_Input for this task:_
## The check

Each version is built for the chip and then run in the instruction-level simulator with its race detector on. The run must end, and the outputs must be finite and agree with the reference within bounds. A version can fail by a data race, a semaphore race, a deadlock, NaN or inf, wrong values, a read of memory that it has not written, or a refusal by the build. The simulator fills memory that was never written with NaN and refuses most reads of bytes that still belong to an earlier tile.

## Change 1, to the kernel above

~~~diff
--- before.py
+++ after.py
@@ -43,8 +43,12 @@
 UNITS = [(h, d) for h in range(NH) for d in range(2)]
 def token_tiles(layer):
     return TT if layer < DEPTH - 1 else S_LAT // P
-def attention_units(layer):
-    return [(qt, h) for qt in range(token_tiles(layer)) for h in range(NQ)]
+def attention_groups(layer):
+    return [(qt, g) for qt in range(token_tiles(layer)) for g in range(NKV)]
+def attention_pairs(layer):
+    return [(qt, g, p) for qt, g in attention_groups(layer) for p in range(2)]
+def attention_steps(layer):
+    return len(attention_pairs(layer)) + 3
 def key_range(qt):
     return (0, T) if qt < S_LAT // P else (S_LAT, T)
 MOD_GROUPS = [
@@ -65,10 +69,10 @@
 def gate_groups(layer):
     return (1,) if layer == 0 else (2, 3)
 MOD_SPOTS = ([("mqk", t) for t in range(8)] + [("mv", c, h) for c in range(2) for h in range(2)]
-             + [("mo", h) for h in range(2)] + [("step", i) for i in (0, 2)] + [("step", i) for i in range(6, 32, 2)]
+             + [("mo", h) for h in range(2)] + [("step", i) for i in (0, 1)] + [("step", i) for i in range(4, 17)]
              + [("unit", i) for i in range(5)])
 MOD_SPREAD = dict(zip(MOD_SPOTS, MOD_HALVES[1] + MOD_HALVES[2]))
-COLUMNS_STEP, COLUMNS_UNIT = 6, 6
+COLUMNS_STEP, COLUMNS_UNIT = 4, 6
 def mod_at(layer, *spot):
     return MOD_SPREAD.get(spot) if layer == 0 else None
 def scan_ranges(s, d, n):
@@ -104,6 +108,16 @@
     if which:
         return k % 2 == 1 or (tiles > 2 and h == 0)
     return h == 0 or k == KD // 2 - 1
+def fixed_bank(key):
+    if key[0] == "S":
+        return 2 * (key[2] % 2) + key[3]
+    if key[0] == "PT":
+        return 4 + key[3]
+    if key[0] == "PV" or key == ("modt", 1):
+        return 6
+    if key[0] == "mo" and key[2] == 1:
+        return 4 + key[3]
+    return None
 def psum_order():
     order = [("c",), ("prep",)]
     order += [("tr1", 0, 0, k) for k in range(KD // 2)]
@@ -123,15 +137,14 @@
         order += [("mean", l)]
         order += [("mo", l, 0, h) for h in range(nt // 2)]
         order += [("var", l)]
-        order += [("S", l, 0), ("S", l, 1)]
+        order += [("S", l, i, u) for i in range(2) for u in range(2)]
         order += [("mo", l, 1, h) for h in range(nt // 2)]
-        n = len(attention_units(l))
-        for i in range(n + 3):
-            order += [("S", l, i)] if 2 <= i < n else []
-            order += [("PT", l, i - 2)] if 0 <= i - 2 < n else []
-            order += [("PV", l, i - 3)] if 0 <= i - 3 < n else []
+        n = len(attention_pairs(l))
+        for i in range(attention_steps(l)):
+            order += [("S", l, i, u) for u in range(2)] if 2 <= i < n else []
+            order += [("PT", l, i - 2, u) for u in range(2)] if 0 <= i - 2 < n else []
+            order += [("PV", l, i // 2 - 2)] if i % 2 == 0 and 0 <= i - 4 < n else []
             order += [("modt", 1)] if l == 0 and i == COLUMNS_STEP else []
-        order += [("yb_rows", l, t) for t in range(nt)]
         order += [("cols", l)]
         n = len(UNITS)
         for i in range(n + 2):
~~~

_What is required:_ Of the entries above, repeat exactly the lines from the line with "l, i - 2)] if" through the line with "range(2)] if 2", both of them included.

_Worked solution:_
-            order += [("PT", l, i - 2)] if 0 <= i - 2 < n else []
-            order += [("PV", l, i - 3)] if 0 <= i - 3 < n else []
+        n = len(attention_pairs(l))
+        for i in range(attention_steps(l)):
+            order += [("S", l, i, u) for u in range(2)] if 2 <= i < n else []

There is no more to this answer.